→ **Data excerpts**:
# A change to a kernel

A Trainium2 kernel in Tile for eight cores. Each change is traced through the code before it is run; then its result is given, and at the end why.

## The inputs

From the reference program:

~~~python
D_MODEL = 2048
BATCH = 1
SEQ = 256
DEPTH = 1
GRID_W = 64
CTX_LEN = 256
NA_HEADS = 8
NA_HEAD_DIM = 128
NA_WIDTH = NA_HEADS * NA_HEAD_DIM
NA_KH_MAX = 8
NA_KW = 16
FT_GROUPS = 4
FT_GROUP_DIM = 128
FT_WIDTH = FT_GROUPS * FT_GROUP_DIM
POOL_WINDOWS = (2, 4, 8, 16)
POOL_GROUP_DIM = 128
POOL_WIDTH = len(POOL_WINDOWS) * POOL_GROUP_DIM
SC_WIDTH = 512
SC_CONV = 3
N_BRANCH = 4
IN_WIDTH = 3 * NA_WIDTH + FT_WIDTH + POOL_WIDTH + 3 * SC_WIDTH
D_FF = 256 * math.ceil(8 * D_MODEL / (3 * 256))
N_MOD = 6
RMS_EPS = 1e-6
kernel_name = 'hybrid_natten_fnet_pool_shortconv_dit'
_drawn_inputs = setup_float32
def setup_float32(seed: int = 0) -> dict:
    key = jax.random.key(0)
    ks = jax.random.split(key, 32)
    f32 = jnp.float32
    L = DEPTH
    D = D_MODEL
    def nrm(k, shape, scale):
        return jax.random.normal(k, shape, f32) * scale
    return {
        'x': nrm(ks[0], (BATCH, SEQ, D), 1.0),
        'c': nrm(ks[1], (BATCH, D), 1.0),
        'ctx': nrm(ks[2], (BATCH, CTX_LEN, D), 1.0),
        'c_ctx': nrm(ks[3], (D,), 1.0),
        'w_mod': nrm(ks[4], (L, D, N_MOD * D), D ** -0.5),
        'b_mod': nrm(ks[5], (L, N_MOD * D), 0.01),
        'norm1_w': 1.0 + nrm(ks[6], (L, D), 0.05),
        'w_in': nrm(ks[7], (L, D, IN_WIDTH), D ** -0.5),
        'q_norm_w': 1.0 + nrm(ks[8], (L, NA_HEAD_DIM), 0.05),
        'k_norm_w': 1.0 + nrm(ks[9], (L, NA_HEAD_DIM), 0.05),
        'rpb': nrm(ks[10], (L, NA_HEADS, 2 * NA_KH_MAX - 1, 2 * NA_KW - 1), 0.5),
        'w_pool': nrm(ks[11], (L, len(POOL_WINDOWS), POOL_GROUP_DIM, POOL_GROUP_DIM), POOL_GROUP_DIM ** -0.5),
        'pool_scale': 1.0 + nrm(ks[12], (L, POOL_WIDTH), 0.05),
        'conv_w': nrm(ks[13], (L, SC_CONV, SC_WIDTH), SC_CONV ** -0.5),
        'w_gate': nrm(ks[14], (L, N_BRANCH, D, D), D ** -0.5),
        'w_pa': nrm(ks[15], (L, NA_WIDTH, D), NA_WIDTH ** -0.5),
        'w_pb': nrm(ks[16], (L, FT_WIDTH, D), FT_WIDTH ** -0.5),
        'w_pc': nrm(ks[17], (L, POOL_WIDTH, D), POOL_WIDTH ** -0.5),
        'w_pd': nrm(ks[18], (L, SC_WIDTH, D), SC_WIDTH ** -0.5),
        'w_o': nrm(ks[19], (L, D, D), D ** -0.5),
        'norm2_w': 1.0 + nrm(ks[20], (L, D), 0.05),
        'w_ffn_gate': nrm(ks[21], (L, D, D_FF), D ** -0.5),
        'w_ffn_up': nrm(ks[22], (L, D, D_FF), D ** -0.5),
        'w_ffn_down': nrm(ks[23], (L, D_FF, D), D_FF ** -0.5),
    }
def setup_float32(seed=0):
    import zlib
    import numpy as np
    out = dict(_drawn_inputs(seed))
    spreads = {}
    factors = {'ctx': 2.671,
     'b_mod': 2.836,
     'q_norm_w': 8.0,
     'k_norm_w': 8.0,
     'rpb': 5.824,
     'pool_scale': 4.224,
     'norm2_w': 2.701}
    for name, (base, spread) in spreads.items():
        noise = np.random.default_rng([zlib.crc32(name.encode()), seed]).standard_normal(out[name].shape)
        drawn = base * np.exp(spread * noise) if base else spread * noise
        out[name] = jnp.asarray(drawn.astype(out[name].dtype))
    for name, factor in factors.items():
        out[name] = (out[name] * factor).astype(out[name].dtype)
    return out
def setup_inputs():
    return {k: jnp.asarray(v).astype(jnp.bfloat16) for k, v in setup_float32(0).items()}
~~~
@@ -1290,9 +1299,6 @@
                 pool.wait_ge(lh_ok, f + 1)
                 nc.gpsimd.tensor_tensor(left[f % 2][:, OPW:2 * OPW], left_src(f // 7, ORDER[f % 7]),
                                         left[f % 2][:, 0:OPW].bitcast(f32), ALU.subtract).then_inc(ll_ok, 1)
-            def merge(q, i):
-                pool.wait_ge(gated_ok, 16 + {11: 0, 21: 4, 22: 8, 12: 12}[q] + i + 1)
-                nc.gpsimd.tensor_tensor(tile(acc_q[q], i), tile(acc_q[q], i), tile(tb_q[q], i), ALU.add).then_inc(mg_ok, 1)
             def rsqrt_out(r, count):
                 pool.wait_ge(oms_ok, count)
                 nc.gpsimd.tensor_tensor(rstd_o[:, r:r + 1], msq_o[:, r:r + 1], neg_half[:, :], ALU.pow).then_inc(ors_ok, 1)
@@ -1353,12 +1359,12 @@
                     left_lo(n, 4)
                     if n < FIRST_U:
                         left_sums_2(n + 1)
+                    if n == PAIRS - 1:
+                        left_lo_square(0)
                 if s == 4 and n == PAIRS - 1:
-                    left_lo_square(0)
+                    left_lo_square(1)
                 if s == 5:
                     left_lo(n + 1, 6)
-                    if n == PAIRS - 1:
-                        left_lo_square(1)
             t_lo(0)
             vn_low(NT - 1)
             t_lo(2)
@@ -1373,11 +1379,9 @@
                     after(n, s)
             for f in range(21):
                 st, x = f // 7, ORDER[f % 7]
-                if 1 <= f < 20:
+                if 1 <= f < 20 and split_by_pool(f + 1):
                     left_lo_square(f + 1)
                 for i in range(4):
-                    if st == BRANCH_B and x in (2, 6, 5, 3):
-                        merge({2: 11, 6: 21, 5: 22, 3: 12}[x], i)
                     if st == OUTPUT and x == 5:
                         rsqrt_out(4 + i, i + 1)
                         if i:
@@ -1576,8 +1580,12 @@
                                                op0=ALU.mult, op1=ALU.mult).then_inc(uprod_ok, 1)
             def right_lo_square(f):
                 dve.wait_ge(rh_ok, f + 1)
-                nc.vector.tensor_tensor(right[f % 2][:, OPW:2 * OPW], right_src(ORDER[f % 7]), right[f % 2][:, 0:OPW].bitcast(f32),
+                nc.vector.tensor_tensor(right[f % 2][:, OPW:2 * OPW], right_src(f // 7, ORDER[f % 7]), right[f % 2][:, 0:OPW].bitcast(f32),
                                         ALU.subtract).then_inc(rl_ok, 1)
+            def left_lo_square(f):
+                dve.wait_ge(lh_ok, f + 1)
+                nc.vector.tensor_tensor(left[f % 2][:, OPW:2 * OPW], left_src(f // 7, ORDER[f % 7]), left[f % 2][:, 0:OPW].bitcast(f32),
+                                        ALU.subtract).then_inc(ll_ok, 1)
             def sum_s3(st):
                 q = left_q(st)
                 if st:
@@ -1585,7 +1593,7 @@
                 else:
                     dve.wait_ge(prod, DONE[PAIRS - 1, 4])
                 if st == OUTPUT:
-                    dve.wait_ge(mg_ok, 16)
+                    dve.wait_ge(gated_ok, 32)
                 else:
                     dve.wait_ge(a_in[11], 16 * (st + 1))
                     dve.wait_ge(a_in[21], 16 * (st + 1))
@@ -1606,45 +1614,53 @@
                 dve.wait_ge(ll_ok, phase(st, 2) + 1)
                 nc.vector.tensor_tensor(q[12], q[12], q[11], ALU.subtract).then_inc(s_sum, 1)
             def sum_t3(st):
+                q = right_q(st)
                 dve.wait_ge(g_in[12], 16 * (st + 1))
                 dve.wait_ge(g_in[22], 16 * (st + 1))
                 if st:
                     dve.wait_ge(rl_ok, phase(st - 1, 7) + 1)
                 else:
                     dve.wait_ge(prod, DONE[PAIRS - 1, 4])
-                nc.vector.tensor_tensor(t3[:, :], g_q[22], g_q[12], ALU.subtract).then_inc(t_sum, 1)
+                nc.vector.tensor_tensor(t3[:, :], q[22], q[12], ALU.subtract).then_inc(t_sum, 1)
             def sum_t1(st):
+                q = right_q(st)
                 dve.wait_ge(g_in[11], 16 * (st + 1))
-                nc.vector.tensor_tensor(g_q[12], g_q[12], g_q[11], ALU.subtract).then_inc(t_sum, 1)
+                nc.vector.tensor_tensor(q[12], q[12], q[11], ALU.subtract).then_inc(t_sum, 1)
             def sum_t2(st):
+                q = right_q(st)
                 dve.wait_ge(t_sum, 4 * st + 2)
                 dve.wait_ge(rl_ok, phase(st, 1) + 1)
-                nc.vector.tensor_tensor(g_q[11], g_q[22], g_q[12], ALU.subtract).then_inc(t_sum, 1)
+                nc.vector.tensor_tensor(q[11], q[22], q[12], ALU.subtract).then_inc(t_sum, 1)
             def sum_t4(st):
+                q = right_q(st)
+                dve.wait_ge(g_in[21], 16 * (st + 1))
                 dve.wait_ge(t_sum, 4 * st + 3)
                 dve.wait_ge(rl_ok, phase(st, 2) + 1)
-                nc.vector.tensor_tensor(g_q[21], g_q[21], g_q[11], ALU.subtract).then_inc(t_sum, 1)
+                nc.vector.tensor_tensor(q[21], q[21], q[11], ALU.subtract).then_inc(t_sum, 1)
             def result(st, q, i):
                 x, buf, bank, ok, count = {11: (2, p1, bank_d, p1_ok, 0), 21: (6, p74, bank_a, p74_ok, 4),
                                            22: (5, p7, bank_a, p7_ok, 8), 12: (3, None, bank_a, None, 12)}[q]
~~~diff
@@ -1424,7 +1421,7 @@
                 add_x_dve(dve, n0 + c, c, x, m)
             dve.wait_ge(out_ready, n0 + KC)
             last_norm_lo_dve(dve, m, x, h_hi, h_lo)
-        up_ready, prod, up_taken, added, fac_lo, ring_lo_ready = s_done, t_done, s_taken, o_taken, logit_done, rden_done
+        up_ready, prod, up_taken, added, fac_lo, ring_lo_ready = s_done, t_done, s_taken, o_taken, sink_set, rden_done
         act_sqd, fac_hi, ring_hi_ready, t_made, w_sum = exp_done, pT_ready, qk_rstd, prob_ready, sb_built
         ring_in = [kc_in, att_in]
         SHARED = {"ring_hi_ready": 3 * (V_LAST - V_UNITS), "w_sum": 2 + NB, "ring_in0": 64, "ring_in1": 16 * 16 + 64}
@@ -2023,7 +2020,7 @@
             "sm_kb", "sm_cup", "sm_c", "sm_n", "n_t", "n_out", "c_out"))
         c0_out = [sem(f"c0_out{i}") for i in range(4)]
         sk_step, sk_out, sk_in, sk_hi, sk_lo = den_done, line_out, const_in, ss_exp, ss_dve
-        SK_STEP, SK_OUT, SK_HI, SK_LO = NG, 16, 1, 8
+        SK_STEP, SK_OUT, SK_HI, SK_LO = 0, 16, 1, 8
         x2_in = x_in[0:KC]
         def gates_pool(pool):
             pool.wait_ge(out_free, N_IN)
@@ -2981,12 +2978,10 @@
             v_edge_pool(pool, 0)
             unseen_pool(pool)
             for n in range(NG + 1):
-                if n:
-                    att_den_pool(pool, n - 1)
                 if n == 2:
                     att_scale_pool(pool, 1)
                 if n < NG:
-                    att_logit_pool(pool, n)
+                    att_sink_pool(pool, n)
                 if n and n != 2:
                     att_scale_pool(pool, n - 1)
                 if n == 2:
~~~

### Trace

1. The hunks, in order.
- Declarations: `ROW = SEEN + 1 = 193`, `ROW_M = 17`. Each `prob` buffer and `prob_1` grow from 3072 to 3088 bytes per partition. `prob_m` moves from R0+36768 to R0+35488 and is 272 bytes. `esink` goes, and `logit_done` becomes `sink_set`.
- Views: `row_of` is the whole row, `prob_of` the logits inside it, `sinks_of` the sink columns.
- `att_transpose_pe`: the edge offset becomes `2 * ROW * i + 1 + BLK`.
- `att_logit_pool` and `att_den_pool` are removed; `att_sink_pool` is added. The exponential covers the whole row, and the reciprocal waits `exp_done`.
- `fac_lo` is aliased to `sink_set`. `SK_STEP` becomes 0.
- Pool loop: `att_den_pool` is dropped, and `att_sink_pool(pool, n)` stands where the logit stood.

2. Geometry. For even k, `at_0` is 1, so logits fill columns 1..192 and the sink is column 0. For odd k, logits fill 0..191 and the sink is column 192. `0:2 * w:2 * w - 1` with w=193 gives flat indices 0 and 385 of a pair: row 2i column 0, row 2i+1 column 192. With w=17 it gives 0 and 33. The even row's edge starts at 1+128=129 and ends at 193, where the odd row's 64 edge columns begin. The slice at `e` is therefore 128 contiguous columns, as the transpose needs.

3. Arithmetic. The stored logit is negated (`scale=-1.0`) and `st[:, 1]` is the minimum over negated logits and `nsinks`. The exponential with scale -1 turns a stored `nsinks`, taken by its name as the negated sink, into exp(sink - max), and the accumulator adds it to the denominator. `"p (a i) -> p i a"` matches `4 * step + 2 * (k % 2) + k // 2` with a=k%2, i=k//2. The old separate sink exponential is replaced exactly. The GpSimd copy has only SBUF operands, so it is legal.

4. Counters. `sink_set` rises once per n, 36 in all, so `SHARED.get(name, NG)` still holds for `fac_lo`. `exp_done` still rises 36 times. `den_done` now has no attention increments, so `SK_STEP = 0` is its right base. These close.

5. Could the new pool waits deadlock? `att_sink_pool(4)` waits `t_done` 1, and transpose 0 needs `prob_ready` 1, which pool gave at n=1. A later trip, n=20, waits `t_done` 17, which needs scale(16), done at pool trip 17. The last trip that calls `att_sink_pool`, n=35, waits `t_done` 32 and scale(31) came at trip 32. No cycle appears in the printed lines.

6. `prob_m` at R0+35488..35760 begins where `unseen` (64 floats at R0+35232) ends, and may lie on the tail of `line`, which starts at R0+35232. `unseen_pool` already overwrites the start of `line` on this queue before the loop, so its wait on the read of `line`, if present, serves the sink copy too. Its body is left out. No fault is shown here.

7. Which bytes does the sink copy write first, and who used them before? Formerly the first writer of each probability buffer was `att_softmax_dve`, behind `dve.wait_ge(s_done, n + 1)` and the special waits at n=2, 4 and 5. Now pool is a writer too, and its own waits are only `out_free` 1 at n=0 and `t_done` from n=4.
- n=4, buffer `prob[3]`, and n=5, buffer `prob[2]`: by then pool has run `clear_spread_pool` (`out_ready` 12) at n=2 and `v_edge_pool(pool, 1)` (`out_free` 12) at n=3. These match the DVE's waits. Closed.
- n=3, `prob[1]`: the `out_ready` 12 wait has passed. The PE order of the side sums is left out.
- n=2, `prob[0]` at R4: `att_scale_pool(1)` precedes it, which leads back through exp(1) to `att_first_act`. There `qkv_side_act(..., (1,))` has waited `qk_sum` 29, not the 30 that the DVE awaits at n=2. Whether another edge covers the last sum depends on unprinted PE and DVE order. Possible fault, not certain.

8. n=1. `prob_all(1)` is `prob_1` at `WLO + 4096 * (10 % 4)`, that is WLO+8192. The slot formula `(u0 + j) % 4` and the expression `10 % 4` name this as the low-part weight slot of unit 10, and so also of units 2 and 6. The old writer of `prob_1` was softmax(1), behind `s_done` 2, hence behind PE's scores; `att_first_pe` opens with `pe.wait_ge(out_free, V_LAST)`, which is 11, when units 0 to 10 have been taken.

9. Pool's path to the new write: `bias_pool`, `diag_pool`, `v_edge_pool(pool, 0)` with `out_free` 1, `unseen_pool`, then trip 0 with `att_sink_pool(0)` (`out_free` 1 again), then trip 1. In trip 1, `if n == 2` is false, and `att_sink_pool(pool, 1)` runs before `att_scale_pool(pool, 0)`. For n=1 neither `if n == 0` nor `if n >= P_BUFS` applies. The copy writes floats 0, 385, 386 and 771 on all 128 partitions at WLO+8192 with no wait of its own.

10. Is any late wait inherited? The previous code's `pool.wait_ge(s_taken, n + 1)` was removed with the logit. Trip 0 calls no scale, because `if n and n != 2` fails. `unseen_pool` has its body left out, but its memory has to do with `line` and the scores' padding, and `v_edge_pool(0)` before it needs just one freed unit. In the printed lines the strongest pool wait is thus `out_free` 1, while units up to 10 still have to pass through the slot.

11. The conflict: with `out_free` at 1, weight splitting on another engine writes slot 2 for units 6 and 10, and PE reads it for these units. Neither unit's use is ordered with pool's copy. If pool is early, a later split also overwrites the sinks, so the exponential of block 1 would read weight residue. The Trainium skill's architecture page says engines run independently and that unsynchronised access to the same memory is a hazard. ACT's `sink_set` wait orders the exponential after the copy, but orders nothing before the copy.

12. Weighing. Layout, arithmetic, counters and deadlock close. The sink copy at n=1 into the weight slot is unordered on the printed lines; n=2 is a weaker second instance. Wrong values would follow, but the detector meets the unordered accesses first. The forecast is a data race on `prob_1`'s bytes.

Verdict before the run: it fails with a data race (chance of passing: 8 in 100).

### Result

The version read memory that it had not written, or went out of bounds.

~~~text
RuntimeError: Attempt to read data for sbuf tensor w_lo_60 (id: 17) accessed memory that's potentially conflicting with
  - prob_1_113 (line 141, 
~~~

→ **ACTION ITEM**:
Every line from the line containing "grow from 3072" through the line containing "2. Geometry. For" in the records above must be retyped exactly. Leave out the rest.

→ **RESULT OF THIS EXERCISE**:
- Declarations: `ROW = SEEN + 1 = 193`, `ROW_M = 17`. Each `prob` buffer and `prob_1` grow from 3072 to 3088 bytes per partition. `prob_m` moves from R0+36768 to R0+35488 and is 272 bytes. `esink` goes, and `logit_done` becomes `sink_set`.
- Views: `row_of` is the whole row, `prob_of` the logits inside it, `sinks_of` the sink columns.
- `att_transpose_pe`: the edge offset becomes `2 * ROW * i + 1 + BLK`.
- `att_logit_pool` and `att_den_pool` are removed; `att_sink_pool` is added. The exponential covers the whole row, and the reciprocal waits `exp_done`.
- `fac_lo` is aliased to `sink_set`. `SK_STEP` becomes 0.
- Pool loop: `att_den_pool` is dropped, and `att_sink_pool(pool, n)` stands where the logit stood.

2. Geometry. For even k, `at_0` is 1, so logits fill columns 1..192 and the sink is column 0. For odd k, logits fill 0..191 and the sink is column 192. `0:2 * w:2 * w - 1` with w=193 gives flat indices 0 and 385 of a pair: row 2i column 0, row 2i+1 column 192. With w=17 it gives 0 and 33. The even row's edge starts at 1+128=129 and ends at 193, where the odd row's 64 edge columns begin. The slice at `e` is therefore 128 contiguous columns, as the transpose needs.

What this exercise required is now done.